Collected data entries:

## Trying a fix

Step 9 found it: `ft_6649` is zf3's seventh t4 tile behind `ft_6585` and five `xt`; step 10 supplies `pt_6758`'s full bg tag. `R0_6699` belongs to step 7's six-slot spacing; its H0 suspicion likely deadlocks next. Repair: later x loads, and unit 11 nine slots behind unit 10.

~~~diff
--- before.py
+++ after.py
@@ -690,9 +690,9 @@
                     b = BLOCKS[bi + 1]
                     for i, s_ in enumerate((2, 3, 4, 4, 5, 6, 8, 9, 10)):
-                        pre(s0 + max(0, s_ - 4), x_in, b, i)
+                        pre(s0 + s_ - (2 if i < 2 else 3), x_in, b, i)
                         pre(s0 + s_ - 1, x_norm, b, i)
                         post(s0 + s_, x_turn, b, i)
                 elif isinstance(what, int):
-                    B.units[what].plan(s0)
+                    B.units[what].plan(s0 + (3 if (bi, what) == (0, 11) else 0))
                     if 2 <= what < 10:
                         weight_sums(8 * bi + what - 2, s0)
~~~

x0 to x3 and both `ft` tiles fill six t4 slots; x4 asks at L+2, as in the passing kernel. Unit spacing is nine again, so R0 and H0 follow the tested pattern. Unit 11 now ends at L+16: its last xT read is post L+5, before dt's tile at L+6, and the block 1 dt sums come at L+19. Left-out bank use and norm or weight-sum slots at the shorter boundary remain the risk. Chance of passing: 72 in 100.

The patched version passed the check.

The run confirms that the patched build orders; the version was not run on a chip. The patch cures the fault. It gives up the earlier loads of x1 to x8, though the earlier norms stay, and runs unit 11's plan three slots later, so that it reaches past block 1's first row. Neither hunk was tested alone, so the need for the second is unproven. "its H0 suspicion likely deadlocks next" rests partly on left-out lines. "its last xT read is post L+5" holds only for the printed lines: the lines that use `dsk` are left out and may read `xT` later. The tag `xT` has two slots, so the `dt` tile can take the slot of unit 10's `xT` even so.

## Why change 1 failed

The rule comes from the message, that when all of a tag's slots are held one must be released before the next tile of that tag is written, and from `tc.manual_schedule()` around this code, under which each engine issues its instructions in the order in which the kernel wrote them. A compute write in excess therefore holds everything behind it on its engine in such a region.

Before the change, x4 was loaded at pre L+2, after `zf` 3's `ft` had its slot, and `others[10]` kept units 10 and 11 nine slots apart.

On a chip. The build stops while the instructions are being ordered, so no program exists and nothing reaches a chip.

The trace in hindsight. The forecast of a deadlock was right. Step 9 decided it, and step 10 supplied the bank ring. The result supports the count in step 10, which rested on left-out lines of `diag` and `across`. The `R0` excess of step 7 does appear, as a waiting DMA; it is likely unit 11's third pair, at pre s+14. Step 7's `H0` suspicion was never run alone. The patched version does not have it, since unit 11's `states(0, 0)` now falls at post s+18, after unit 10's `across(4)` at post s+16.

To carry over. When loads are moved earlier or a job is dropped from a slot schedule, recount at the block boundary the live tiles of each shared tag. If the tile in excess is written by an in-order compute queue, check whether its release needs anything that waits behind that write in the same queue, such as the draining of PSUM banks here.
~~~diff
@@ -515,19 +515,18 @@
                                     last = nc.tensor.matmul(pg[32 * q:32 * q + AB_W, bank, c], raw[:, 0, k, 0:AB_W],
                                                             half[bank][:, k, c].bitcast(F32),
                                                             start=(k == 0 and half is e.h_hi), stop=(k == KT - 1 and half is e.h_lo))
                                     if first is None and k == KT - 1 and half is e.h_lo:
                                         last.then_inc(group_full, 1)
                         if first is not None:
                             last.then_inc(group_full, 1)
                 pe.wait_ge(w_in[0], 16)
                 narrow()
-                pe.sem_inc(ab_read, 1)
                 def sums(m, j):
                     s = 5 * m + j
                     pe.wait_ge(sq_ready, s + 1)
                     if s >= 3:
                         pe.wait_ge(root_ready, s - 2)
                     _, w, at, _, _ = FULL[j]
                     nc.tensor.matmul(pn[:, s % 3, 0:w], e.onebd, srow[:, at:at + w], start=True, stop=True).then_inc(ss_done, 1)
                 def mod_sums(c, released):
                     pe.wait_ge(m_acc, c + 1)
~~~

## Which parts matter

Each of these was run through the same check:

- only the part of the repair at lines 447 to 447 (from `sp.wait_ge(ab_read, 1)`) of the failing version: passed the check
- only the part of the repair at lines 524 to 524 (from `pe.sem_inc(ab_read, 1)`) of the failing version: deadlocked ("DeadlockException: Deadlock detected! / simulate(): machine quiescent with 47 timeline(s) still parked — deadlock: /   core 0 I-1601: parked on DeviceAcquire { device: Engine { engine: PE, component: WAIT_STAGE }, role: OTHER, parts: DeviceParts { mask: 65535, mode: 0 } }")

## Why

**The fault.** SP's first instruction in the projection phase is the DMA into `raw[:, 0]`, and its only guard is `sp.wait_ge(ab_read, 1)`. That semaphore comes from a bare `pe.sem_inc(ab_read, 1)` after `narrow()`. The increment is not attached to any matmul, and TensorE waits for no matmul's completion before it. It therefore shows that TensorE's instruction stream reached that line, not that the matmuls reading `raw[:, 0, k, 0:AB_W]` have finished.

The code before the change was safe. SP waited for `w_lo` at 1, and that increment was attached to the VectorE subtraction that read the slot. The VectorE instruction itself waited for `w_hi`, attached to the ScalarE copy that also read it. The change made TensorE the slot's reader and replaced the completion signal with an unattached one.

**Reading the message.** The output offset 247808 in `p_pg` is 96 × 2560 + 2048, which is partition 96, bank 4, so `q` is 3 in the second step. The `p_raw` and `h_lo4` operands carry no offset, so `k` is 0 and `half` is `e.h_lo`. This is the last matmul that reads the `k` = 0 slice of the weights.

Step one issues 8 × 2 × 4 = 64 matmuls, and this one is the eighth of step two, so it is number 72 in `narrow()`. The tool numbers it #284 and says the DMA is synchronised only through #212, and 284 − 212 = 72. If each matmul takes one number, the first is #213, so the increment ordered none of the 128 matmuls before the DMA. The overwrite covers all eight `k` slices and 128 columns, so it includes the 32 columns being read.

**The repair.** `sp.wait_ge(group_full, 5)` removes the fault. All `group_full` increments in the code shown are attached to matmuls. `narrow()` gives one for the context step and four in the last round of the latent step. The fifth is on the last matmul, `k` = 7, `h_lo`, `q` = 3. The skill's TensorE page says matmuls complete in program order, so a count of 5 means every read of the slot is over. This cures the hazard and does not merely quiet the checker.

**PROBLEM DETAILS:**
The response should be a verbatim transcription of the data.

**EXERCISE OUTPUT:**
## Trying a fix

Step 9 found it: `ft_6649` is zf3's seventh t4 tile behind `ft_6585` and five `xt`; step 10 supplies `pt_6758`'s full bg tag. `R0_6699` belongs to step 7's six-slot spacing; its H0 suspicion likely deadlocks next. Repair: later x loads, and unit 11 nine slots behind unit 10.

~~~diff
--- before.py
+++ after.py
@@ -690,9 +690,9 @@
                     b = BLOCKS[bi + 1]
                     for i, s_ in enumerate((2, 3, 4, 4, 5, 6, 8, 9, 10)):
-                        pre(s0 + max(0, s_ - 4), x_in, b, i)
+                        pre(s0 + s_ - (2 if i < 2 else 3), x_in, b, i)
                         pre(s0 + s_ - 1, x_norm, b, i)
                         post(s0 + s_, x_turn, b, i)
                 elif isinstance(what, int):
-                    B.units[what].plan(s0)
+                    B.units[what].plan(s0 + (3 if (bi, what) == (0, 11) else 0))
                     if 2 <= what < 10:
                         weight_sums(8 * bi + what - 2, s0)
~~~

x0 to x3 and both `ft` tiles fill six t4 slots; x4 asks at L+2, as in the passing kernel. Unit spacing is nine again, so R0 and H0 follow the tested pattern. Unit 11 now ends at L+16: its last xT read is post L+5, before dt's tile at L+6, and the block 1 dt sums come at L+19. Left-out bank use and norm or weight-sum slots at the shorter boundary remain the risk. Chance of passing: 72 in 100.

The patched version passed the check.

The run confirms that the patched build orders; the version was not run on a chip. The patch cures the fault. It gives up the earlier loads of x1 to x8, though the earlier norms stay, and runs unit 11's plan three slots later, so that it reaches past block 1's first row. Neither hunk was tested alone, so the need for the second is unproven. "its H0 suspicion likely deadlocks next" rests partly on left-out lines. "its last xT read is post L+5" holds only for the printed lines: the lines that use `dsk` are left out and may read `xT` later. The tag `xT` has two slots, so the `dt` tile can take the slot of unit 10's `xT` even so.

## Why change 1 failed

The rule comes from the message, that when all of a tag's slots are held one must be released before the next tile of that tag is written, and from `tc.manual_schedule()` around this code, under which each engine issues its instructions in the order in which the kernel wrote them. A compute write in excess therefore holds everything behind it on its engine in such a region.

Before the change, x4 was loaded at pre L+2, after `zf` 3's `ft` had its slot, and `others[10]` kept units 10 and 11 nine slots apart.

On a chip. The build stops while the instructions are being ordered, so no program exists and nothing reaches a chip.

The trace in hindsight. The forecast of a deadlock was right. Step 9 decided it, and step 10 supplied the bank ring. The result supports the count in step 10, which rested on left-out lines of `diag` and `across`. The `R0` excess of step 7 does appear, as a waiting DMA; it is likely unit 11's third pair, at pre s+14. Step 7's `H0` suspicion was never run alone. The patched version does not have it, since unit 11's `states(0, 0)` now falls at post s+18, after unit 10's `across(4)` at post s+16.

To carry over. When loads are moved earlier or a job is dropped from a slot schedule, recount at the block boundary the live tiles of each shared tag. If the tile in excess is written by an in-order compute queue, check whether its release needs anything that waits behind that write in the same queue, such as the draining of PSUM banks here.
~~~diff
@@ -515,19 +515,18 @@
                                     last = nc.tensor.matmul(pg[32 * q:32 * q + AB_W, bank, c], raw[:, 0, k, 0:AB_W],
                                                             half[bank][:, k, c].bitcast(F32),
                                                             start=(k == 0 and half is e.h_hi), stop=(k == KT - 1 and half is e.h_lo))
                                     if first is None and k == KT - 1 and half is e.h_lo:
                                         last.then_inc(group_full, 1)
                         if first is not None:
                             last.then_inc(group_full, 1)
                 pe.wait_ge(w_in[0], 16)
                 narrow()
-                pe.sem_inc(ab_read, 1)
                 def sums(m, j):
                     s = 5 * m + j
                     pe.wait_ge(sq_ready, s + 1)
                     if s >= 3:
                         pe.wait_ge(root_ready, s - 2)
                     _, w, at, _, _ = FULL[j]
                     nc.tensor.matmul(pn[:, s % 3, 0:w], e.onebd, srow[:, at:at + w], start=True, stop=True).then_inc(ss_done, 1)
                 def mod_sums(c, released):
                     pe.wait_ge(m_acc, c + 1)
~~~

## Which parts matter

Each of these was run through the same check:

- only the part of the repair at lines 447 to 447 (from `sp.wait_ge(ab_read, 1)`) of the failing version: passed the check
- only the part of the repair at lines 524 to 524 (from `pe.sem_inc(ab_read, 1)`) of the failing version: deadlocked ("DeadlockException: Deadlock detected! / simulate(): machine quiescent with 47 timeline(s) still parked — deadlock: /   core 0 I-1601: parked on DeviceAcquire { device: Engine { engine: PE, component: WAIT_STAGE }, role: OTHER, parts: DeviceParts { mask: 65535, mode: 0 } }")

## Why

**The fault.** SP's first instruction in the projection phase is the DMA into `raw[:, 0]`, and its only guard is `sp.wait_ge(ab_read, 1)`. That semaphore comes from a bare `pe.sem_inc(ab_read, 1)` after `narrow()`. The increment is not attached to any matmul, and TensorE waits for no matmul's completion before it. It therefore shows that TensorE's instruction stream reached that line, not that the matmuls reading `raw[:, 0, k, 0:AB_W]` have finished.

The code before the change was safe. SP waited for `w_lo` at 1, and that increment was attached to the VectorE subtraction that read the slot. The VectorE instruction itself waited for `w_hi`, attached to the ScalarE copy that also read it. The change made TensorE the slot's reader and replaced the completion signal with an unattached one.

**Reading the message.** The output offset 247808 in `p_pg` is 96 × 2560 + 2048, which is partition 96, bank 4, so `q` is 3 in the second step. The `p_raw` and `h_lo4` operands carry no offset, so `k` is 0 and `half` is `e.h_lo`. This is the last matmul that reads the `k` = 0 slice of the weights.

Step one issues 8 × 2 × 4 = 64 matmuls, and this one is the eighth of step two, so it is number 72 in `narrow()`. The tool numbers it #284 and says the DMA is synchronised only through #212, and 284 − 212 = 72. If each matmul takes one number, the first is #213, so the increment ordered none of the 128 matmuls before the DMA. The overwrite covers all eight `k` slices and 128 columns, so it includes the 32 columns being read.

**The repair.** `sp.wait_ge(group_full, 5)` removes the fault. All `group_full` increments in the code shown are attached to matmuls. `narrow()` gives one for the context step and four in the last round of the latent step. The fifth is on the last matmul, `k` = 7, `h_lo`, `q` = 3. The skill's TensorE page says matmuls complete in program order, so a count of 5 means every read of the slot is over. This cures the hazard and does not merely quiet the checker.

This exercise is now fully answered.